* **Task goal**:
Every line of the data that includes "needs" should be copied out.

Source records
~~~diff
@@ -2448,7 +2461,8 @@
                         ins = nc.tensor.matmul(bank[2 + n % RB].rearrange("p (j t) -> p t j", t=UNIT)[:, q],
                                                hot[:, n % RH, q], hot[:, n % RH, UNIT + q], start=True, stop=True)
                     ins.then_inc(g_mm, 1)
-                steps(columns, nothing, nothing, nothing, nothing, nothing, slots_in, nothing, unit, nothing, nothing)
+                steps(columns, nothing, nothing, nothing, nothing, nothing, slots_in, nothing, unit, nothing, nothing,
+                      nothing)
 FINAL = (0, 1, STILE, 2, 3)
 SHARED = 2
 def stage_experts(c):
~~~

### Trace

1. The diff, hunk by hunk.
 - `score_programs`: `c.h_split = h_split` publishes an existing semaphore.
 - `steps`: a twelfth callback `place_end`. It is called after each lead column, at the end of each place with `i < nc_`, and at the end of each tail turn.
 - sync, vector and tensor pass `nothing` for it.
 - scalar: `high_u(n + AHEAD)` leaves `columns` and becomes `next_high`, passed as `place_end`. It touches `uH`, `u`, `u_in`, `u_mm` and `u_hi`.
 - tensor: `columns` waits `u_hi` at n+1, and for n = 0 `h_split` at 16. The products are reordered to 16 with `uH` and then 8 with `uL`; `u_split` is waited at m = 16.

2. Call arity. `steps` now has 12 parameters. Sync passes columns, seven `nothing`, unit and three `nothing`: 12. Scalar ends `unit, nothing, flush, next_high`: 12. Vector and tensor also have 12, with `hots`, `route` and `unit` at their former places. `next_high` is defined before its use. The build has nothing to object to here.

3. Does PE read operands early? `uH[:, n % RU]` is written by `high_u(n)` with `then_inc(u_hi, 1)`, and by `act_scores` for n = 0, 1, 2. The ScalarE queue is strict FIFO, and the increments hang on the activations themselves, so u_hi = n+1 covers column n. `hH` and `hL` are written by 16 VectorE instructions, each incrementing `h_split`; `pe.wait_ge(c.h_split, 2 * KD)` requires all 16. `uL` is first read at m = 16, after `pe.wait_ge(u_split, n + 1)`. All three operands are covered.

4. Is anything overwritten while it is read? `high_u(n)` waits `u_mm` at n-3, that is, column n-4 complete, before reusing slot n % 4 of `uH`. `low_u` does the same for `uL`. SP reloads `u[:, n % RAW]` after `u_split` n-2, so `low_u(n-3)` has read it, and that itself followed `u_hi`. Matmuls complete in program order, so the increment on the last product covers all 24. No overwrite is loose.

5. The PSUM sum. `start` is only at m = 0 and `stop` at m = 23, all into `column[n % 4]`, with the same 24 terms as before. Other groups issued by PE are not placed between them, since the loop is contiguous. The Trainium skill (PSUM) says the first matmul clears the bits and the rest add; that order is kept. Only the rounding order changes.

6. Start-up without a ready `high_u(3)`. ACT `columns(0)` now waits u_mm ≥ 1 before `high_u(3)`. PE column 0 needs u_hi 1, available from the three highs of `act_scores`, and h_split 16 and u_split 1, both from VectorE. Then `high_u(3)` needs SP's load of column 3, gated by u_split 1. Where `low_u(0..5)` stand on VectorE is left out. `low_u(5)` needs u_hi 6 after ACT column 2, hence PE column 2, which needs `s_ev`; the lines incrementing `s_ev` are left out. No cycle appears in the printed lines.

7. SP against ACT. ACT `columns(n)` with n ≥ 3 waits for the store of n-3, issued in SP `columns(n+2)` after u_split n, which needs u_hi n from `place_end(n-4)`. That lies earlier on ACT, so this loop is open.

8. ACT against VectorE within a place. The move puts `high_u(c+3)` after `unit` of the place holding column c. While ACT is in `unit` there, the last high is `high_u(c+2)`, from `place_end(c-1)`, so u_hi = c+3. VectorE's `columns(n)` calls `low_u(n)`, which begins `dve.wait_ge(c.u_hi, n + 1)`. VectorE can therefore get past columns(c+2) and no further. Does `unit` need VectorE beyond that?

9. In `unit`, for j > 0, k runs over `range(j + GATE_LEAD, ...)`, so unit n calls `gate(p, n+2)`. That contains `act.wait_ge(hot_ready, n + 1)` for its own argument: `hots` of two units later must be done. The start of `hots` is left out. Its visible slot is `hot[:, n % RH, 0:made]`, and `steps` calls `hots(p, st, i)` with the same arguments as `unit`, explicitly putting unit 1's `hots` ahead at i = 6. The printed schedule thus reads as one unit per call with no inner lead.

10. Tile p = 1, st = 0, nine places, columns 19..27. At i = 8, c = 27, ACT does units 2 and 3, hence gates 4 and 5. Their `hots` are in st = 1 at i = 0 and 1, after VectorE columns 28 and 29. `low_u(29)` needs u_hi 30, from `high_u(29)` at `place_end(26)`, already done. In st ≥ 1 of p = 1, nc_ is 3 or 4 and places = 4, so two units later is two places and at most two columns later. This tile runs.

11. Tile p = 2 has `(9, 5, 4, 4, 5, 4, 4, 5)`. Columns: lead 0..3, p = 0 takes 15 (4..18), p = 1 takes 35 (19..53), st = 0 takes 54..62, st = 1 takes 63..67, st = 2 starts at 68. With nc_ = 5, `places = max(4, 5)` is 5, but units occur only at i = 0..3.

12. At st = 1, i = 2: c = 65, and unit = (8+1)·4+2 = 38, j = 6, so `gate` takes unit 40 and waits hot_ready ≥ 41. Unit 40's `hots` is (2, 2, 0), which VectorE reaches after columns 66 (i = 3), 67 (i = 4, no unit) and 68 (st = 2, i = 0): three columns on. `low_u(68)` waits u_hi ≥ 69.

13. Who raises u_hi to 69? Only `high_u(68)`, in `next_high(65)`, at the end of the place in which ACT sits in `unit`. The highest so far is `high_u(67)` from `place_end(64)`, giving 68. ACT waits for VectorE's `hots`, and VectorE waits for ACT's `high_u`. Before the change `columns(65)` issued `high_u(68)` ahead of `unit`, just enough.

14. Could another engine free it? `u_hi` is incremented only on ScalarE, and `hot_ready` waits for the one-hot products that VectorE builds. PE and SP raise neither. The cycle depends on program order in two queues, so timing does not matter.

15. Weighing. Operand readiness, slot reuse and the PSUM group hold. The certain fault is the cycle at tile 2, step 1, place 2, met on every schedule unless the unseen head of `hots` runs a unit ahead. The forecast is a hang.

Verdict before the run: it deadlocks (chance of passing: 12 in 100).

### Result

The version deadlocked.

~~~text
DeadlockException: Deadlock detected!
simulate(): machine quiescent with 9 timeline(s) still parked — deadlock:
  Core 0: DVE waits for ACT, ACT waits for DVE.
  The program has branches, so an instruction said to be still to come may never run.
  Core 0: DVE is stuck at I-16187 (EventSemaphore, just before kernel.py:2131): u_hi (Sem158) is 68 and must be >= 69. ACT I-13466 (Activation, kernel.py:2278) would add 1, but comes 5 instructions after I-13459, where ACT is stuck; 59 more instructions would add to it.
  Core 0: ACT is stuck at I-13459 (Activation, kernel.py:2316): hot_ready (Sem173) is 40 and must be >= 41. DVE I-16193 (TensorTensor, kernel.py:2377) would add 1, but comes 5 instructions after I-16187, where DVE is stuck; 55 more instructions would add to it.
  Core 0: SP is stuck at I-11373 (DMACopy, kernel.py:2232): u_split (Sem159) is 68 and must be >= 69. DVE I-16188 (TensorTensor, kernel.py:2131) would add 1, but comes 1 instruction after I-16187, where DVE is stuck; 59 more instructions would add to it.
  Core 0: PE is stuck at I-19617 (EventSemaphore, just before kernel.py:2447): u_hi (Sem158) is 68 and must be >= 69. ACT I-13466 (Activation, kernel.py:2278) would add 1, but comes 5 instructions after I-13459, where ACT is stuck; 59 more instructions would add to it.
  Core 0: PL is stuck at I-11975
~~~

* **Worked solution**:
6. Start-up without a ready `high_u(3)`. ACT `columns(0)` now waits u_mm ≥ 1 before `high_u(3)`. PE column 0 needs u_hi 1, available from the three highs of `act_scores`, and h_split 16 and u_split 1, both from VectorE. Then `high_u(3)` needs SP's load of column 3, gated by u_split 1. Where `low_u(0..5)` stand on VectorE is left out. `low_u(5)` needs u_hi 6 after ACT column 2, hence PE column 2, which needs `s_ev`; the lines incrementing `s_ev` are left out. No cycle appears in the printed lines.
7. SP against ACT. ACT `columns(n)` with n ≥ 3 waits for the store of n-3, issued in SP `columns(n+2)` after u_split n, which needs u_hi n from `place_end(n-4)`. That lies earlier on ACT, so this loop is open.
10. Tile p = 1, st = 0, nine places, columns 19..27. At i = 8, c = 27, ACT does units 2 and 3, hence gates 4 and 5. Their `hots` are in st = 1 at i = 0 and 1, after VectorE columns 28 and 29. `low_u(29)` needs u_hi 30, from `high_u(29)` at `place_end(26)`, already done. In st ≥ 1 of p = 1, nc_ is 3 or 4 and places = 4, so two units later is two places and at most two columns later. This tile runs.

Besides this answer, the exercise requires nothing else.